> _Assignment_
Give back exactly the lines of the data below, starting with the line that has "early order, tail." and going on through the line that has "3. Does column".

> _Task data_
=== Section Start ===

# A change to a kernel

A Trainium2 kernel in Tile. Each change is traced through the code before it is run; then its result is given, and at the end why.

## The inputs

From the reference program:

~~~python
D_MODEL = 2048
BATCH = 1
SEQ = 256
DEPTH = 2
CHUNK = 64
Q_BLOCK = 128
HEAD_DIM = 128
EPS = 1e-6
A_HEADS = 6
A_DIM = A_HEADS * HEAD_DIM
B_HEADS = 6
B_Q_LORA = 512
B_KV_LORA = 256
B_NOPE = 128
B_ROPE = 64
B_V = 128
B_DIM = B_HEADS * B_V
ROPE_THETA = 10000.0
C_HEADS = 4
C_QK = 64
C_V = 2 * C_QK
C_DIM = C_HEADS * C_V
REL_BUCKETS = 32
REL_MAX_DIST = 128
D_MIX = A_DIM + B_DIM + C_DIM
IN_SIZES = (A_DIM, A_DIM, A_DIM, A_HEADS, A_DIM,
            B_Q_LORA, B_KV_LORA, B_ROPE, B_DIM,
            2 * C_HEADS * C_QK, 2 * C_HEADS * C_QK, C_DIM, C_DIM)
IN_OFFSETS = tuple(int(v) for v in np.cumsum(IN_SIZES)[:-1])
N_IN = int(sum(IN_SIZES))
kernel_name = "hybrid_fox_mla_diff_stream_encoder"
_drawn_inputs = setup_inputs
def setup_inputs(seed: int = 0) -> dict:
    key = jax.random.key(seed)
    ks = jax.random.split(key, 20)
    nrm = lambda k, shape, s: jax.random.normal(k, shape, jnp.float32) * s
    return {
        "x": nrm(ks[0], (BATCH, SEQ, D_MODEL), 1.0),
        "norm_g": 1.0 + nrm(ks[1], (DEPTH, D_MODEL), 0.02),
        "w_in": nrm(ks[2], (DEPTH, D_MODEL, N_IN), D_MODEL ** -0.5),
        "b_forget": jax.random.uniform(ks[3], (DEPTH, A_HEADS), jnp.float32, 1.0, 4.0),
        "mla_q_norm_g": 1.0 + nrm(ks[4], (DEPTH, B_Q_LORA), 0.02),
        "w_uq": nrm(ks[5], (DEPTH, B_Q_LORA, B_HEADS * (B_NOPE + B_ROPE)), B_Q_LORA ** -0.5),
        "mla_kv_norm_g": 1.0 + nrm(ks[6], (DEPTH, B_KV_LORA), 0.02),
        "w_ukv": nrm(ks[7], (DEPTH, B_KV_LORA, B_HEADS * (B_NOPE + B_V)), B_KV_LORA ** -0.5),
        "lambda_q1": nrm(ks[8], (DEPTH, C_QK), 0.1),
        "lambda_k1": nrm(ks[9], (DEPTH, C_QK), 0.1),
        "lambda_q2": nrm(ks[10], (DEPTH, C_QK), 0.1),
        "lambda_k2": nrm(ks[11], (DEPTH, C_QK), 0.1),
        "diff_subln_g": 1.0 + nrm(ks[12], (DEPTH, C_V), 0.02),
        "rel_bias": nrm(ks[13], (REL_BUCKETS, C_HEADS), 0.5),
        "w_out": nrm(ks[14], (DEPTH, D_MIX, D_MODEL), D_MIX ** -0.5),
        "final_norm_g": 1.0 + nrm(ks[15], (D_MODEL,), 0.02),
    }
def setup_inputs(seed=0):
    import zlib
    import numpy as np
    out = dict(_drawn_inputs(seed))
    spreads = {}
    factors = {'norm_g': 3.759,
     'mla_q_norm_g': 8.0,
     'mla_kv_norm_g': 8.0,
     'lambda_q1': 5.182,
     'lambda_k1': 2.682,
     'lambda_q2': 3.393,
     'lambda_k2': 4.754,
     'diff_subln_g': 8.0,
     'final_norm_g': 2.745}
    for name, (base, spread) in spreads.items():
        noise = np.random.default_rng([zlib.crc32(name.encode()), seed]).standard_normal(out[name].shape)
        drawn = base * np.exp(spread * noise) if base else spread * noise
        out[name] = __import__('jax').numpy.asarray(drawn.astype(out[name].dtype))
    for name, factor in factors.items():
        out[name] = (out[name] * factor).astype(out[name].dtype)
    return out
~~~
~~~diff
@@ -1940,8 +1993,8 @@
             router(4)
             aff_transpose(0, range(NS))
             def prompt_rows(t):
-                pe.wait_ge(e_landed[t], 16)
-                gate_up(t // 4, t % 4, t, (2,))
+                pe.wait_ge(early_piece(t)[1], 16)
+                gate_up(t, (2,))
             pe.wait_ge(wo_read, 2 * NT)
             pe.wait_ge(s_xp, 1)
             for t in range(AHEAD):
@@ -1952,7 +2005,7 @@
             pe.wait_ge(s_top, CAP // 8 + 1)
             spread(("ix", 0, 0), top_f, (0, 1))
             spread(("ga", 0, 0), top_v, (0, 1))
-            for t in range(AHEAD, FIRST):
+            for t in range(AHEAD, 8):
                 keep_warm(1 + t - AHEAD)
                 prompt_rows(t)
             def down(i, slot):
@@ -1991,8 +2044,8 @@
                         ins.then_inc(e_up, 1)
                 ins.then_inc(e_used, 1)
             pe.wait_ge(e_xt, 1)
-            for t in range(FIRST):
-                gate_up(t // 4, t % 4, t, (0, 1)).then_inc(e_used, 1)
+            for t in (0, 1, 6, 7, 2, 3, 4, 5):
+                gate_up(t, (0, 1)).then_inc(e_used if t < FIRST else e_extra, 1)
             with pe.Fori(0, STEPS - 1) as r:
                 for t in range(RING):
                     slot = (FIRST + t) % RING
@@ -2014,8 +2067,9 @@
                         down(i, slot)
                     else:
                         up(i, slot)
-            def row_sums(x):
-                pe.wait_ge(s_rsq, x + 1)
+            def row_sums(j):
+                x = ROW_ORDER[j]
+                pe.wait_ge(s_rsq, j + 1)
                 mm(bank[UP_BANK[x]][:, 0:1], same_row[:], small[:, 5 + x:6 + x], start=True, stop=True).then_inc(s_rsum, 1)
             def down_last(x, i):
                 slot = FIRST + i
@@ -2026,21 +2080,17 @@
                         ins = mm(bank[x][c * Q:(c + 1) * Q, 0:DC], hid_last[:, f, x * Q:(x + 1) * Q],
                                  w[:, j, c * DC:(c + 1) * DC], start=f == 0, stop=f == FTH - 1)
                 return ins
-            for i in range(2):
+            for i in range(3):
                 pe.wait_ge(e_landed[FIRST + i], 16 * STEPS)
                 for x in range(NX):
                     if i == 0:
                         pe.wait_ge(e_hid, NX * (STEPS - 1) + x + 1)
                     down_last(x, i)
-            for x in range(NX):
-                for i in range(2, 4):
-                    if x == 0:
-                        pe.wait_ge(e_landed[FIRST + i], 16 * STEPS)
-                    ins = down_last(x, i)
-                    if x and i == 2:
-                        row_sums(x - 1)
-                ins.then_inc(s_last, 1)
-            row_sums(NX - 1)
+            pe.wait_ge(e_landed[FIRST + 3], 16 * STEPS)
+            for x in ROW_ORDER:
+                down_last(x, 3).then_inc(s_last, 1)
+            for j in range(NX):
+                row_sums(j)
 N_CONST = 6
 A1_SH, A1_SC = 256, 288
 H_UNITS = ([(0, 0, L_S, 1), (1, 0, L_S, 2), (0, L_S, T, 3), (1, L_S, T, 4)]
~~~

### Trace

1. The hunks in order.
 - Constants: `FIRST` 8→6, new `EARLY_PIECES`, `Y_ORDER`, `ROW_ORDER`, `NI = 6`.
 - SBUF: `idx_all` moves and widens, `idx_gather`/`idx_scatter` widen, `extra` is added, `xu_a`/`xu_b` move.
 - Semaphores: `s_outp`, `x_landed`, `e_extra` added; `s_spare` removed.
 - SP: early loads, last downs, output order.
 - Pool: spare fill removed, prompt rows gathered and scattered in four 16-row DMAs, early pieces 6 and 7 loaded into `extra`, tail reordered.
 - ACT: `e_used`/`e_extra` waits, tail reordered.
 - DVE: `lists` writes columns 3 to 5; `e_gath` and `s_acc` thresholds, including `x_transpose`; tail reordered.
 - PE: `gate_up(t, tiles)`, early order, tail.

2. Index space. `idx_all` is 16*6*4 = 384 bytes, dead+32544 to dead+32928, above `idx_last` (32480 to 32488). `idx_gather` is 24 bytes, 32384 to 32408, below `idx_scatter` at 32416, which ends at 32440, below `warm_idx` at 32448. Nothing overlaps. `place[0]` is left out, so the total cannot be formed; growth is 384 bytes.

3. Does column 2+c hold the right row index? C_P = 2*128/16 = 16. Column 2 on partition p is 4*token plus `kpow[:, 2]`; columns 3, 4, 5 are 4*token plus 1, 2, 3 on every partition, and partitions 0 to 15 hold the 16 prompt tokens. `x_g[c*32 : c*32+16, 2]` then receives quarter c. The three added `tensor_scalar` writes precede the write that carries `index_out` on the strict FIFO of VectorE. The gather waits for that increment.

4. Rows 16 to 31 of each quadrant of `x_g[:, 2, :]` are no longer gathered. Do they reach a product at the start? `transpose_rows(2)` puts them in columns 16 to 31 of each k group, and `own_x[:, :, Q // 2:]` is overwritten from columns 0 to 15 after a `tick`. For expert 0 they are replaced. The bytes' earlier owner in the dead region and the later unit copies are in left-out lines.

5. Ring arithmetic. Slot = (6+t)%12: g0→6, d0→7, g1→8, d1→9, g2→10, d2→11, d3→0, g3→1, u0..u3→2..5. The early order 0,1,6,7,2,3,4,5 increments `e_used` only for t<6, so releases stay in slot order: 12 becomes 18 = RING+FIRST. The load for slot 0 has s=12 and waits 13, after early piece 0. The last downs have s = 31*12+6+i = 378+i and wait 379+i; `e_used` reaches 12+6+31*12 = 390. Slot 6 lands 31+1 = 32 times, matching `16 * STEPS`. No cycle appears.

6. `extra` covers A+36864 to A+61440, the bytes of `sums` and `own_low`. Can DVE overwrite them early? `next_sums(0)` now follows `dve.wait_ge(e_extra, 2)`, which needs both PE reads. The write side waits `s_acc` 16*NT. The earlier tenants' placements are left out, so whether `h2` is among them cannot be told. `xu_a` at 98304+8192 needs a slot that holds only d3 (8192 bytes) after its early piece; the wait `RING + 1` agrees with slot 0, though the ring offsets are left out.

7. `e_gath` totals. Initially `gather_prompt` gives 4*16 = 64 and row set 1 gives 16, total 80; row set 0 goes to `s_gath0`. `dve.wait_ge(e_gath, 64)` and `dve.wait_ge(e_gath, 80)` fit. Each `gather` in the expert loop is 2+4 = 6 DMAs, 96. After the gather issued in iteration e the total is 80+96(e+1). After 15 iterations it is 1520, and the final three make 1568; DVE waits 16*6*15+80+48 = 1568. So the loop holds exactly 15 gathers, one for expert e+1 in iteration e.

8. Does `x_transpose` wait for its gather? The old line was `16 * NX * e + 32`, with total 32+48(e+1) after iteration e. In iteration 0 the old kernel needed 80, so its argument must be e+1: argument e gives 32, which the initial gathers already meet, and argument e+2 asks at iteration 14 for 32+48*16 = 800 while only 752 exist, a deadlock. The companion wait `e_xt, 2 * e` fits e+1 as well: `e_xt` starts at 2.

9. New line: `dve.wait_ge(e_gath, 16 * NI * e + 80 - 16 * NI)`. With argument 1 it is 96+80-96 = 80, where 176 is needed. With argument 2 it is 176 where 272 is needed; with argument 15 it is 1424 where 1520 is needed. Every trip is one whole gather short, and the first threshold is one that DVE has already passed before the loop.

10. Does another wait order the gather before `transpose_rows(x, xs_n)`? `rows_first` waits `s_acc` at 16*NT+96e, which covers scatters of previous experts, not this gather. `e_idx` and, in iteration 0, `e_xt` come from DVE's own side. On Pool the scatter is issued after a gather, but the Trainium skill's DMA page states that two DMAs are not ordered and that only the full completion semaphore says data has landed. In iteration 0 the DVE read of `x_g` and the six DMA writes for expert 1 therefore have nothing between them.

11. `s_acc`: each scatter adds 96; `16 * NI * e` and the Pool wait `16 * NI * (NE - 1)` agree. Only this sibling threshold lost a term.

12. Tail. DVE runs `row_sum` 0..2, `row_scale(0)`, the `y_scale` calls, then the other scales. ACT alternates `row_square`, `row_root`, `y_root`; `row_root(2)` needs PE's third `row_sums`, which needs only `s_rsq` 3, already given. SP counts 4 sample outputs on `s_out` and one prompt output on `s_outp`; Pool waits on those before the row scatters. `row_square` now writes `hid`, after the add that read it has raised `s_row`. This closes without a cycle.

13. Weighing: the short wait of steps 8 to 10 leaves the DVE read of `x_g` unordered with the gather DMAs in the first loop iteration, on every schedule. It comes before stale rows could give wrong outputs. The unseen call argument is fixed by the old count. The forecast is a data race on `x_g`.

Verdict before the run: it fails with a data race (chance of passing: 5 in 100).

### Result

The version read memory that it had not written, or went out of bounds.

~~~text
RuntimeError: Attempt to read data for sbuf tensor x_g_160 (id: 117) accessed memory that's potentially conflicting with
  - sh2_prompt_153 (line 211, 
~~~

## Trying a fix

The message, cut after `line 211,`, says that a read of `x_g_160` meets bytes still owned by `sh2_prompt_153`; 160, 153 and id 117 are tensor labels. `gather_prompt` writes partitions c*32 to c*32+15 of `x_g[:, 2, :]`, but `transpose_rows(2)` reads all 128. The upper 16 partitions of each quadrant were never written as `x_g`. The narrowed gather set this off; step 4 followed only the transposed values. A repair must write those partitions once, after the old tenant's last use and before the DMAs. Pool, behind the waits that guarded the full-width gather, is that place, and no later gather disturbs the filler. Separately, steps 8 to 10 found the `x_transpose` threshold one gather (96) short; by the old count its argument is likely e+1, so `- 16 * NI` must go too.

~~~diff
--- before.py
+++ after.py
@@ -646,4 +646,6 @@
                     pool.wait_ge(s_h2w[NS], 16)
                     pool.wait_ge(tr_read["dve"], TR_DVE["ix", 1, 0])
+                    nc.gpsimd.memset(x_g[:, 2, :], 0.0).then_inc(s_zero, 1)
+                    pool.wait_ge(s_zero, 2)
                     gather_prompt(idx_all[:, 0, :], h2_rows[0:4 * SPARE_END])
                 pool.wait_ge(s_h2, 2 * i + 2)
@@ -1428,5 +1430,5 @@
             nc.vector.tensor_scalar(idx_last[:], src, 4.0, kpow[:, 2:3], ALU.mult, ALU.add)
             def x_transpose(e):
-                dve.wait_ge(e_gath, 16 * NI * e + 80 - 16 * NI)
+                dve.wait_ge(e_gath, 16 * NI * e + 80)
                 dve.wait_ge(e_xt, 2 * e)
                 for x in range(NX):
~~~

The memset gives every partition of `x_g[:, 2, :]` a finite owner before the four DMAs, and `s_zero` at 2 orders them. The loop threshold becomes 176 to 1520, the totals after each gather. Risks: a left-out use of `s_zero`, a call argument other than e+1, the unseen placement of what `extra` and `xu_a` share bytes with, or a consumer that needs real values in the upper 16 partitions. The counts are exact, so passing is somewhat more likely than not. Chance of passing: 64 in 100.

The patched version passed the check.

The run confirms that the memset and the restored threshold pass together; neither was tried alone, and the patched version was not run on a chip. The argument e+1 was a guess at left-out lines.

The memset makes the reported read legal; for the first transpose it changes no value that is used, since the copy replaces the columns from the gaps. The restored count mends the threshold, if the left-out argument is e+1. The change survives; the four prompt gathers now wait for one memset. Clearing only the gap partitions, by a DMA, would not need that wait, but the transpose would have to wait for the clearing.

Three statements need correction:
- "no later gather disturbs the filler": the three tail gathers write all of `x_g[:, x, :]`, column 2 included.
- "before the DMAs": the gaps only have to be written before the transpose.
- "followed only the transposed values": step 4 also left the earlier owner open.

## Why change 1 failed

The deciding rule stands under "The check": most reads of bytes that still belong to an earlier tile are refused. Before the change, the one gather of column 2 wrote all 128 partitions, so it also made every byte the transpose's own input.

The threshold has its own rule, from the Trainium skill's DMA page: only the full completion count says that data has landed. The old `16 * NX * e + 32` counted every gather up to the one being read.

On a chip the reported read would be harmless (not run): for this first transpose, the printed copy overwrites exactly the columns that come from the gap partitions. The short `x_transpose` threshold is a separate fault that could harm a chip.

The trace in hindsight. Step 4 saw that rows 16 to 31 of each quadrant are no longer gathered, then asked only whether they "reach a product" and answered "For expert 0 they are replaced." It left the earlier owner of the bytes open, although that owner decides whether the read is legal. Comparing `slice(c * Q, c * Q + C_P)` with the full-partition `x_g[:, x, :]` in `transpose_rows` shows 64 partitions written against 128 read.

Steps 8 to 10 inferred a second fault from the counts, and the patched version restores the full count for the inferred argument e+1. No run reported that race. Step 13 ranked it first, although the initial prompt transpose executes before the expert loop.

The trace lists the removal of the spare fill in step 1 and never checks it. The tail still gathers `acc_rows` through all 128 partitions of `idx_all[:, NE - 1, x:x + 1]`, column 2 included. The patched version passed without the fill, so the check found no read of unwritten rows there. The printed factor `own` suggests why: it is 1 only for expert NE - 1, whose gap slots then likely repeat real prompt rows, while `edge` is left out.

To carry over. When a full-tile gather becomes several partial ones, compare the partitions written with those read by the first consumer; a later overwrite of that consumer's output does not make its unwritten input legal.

=== Section End ===

> _Your solution_
 - PE: `gate_up(t, tiles)`, early order, tail.

2. Index space. `idx_all` is 16*6*4 = 384 bytes, dead+32544 to dead+32928, above `idx_last` (32480 to 32488). `idx_gather` is 24 bytes, 32384 to 32408, below `idx_scatter` at 32416, which ends at 32440, below `warm_idx` at 32448. Nothing overlaps. `place[0]` is left out, so the total cannot be formed; growth is 384 bytes.

3. Does column 2+c hold the right row index? C_P = 2*128/16 = 16. Column 2 on partition p is 4*token plus `kpow[:, 2]`; columns 3, 4, 5 are 4*token plus 1, 2, 3 on every partition, and partitions 0 to 15 hold the 16 prompt tokens. `x_g[c*32 : c*32+16, 2]` then receives quarter c. The three added `tensor_scalar` writes precede the write that carries `index_out` on the strict FIFO of VectorE. The gather waits for that increment.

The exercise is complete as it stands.